[Work to complete]: Please restate exactly what appears in the records below from the first line to the line where "- Sync: stores" is, that line included.

[Supplied data]:
....................

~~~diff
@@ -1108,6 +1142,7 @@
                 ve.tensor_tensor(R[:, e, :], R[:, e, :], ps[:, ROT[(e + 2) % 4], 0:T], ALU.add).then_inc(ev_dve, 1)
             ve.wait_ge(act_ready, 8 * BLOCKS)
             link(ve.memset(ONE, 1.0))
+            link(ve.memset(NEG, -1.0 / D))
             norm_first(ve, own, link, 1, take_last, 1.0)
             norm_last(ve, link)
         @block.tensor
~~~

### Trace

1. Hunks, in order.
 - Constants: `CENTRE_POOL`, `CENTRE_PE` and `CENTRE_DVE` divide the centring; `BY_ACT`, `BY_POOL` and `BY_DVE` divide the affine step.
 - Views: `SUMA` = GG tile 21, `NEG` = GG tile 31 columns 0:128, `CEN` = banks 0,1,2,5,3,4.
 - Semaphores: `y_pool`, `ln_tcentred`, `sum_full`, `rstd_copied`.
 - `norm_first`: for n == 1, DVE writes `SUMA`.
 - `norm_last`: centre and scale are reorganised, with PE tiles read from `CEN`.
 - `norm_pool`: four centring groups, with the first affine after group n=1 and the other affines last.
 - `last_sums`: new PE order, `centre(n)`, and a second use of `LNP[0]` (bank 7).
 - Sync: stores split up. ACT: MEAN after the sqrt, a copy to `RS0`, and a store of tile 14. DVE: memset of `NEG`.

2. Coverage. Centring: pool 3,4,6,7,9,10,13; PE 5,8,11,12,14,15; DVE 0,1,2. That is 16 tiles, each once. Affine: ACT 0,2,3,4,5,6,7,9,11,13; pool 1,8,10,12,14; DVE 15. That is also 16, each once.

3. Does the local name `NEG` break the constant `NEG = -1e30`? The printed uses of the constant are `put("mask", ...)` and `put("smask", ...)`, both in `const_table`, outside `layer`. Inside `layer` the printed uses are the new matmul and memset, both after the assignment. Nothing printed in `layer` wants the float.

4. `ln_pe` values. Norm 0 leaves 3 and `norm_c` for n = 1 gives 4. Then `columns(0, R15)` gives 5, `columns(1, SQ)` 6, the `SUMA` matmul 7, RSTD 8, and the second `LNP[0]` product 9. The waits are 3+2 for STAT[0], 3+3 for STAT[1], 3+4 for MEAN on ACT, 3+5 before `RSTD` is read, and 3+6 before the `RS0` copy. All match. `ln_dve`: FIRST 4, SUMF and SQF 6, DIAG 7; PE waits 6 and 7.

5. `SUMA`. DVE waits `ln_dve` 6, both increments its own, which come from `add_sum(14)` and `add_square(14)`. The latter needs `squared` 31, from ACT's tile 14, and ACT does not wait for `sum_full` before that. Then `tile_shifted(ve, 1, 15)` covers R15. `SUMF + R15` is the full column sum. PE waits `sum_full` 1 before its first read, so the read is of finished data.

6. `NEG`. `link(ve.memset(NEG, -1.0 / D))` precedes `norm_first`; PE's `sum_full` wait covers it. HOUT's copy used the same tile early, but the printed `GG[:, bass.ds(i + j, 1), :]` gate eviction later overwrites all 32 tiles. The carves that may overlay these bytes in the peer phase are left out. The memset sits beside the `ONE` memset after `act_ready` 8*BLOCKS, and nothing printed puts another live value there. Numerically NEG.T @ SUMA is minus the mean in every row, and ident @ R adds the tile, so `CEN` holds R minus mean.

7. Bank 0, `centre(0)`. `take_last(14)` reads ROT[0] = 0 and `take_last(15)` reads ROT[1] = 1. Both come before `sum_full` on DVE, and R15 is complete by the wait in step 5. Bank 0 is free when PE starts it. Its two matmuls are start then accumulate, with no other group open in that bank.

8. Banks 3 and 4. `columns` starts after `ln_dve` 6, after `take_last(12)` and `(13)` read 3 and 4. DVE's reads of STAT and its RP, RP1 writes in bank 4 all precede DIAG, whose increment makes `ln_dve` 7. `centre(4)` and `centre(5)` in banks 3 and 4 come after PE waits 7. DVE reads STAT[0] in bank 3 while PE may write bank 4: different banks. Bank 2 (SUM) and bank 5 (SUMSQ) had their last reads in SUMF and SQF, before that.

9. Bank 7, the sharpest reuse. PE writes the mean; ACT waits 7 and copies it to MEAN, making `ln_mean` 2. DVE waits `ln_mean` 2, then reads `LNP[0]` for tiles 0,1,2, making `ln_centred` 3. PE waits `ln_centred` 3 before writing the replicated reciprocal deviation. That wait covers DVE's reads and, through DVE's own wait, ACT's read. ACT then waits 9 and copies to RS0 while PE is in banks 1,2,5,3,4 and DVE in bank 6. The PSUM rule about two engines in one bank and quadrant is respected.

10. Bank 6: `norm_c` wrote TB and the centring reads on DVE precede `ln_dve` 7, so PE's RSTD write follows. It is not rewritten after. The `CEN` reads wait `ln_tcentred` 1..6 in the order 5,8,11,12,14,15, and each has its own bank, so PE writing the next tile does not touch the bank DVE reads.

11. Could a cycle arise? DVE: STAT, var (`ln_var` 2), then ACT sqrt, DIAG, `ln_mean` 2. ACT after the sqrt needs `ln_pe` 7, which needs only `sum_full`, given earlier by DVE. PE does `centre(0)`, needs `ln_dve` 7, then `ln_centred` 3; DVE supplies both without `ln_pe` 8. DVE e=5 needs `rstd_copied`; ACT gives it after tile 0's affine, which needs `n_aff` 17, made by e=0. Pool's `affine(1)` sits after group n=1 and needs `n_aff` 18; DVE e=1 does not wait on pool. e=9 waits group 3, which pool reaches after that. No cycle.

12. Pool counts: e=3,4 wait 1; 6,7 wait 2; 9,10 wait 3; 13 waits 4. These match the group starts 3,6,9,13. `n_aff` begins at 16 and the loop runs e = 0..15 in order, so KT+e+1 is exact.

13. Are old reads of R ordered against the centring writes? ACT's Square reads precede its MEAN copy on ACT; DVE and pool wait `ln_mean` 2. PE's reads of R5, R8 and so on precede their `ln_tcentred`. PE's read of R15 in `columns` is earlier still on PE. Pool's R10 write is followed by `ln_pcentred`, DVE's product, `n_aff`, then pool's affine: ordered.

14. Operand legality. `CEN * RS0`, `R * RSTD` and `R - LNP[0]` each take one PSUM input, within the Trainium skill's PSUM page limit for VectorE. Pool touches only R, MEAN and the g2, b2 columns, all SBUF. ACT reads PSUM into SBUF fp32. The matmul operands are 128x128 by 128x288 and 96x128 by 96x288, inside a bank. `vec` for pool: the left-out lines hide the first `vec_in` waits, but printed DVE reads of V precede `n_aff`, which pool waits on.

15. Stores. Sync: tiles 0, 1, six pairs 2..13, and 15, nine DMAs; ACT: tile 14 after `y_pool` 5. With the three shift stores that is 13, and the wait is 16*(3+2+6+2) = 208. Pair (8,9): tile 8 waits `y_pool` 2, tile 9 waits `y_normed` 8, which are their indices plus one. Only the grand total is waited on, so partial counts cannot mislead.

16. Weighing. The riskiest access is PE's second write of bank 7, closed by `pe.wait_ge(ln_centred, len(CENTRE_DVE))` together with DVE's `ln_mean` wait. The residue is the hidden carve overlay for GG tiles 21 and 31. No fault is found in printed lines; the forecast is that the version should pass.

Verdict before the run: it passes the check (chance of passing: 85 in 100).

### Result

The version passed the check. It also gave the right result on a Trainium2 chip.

....................

[Exercise result]:
~~~diff
@@ -1108,6 +1142,7 @@
                 ve.tensor_tensor(R[:, e, :], R[:, e, :], ps[:, ROT[(e + 2) % 4], 0:T], ALU.add).then_inc(ev_dve, 1)
             ve.wait_ge(act_ready, 8 * BLOCKS)
             link(ve.memset(ONE, 1.0))
+            link(ve.memset(NEG, -1.0 / D))
             norm_first(ve, own, link, 1, take_last, 1.0)
             norm_last(ve, link)
         @block.tensor
~~~

### Trace

1. Hunks, in order.
 - Constants: `CENTRE_POOL`, `CENTRE_PE` and `CENTRE_DVE` divide the centring; `BY_ACT`, `BY_POOL` and `BY_DVE` divide the affine step.
 - Views: `SUMA` = GG tile 21, `NEG` = GG tile 31 columns 0:128, `CEN` = banks 0,1,2,5,3,4.
 - Semaphores: `y_pool`, `ln_tcentred`, `sum_full`, `rstd_copied`.
 - `norm_first`: for n == 1, DVE writes `SUMA`.
 - `norm_last`: centre and scale are reorganised, with PE tiles read from `CEN`.
 - `norm_pool`: four centring groups, with the first affine after group n=1 and the other affines last.
 - `last_sums`: new PE order, `centre(n)`, and a second use of `LNP[0]` (bank 7).
 - Sync: stores split up. ACT: MEAN after the sqrt, a copy to `RS0`, and a store of tile 14. DVE: memset of `NEG`.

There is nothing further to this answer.